"""
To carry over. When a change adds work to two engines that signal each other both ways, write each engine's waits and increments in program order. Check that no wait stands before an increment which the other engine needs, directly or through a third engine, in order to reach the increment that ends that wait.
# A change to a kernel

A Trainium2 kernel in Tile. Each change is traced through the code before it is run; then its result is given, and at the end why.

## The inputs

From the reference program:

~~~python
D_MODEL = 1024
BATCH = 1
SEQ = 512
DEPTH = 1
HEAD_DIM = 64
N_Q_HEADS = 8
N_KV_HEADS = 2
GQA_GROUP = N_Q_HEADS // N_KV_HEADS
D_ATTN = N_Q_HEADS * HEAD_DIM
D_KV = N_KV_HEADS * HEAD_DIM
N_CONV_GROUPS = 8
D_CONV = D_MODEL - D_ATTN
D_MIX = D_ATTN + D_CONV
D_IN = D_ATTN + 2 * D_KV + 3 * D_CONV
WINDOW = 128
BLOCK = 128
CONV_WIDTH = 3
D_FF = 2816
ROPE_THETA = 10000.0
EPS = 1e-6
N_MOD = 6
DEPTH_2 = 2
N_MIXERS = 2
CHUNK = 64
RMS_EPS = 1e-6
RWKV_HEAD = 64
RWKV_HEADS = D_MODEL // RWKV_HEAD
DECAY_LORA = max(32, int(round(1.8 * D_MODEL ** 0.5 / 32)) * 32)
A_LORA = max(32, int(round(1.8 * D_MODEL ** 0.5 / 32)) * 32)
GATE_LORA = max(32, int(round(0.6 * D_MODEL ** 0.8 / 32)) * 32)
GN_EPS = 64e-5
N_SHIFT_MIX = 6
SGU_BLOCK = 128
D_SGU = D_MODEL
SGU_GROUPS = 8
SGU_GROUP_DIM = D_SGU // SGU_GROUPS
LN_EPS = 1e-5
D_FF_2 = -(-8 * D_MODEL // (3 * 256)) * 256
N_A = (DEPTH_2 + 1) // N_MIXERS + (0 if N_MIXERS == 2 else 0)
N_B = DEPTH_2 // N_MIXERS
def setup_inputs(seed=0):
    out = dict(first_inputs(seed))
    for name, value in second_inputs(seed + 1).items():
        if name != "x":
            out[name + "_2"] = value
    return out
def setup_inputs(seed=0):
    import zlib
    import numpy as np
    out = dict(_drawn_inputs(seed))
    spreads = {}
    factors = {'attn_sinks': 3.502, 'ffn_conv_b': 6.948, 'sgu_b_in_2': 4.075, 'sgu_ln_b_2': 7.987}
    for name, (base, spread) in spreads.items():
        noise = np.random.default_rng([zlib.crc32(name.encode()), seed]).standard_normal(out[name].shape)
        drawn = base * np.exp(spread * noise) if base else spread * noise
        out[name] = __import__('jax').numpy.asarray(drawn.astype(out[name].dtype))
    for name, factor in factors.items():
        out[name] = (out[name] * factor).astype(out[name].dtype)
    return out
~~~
"""
[EXERCISE DESCRIPTION]:
An exact transcription of the lines from the start of the listing through the line bearing "ROPE_THETA = 10000.0" is the whole answer.

[TASK SOLUTION]:
To carry over. When a change adds work to two engines that signal each other both ways, write each engine's waits and increments in program order. Check that no wait stands before an increment which the other engine needs, directly or through a third engine, in order to reach the increment that ends that wait.
# A change to a kernel

A Trainium2 kernel in Tile. Each change is traced through the code before it is run; then its result is given, and at the end why.

## The inputs

From the reference program:

~~~python
D_MODEL = 1024
BATCH = 1
SEQ = 512
DEPTH = 1
HEAD_DIM = 64
N_Q_HEADS = 8
N_KV_HEADS = 2
GQA_GROUP = N_Q_HEADS // N_KV_HEADS
D_ATTN = N_Q_HEADS * HEAD_DIM
D_KV = N_KV_HEADS * HEAD_DIM
N_CONV_GROUPS = 8
D_CONV = D_MODEL - D_ATTN
D_MIX = D_ATTN + D_CONV
D_IN = D_ATTN + 2 * D_KV + 3 * D_CONV
WINDOW = 128
BLOCK = 128
CONV_WIDTH = 3
D_FF = 2816
ROPE_THETA = 10000.0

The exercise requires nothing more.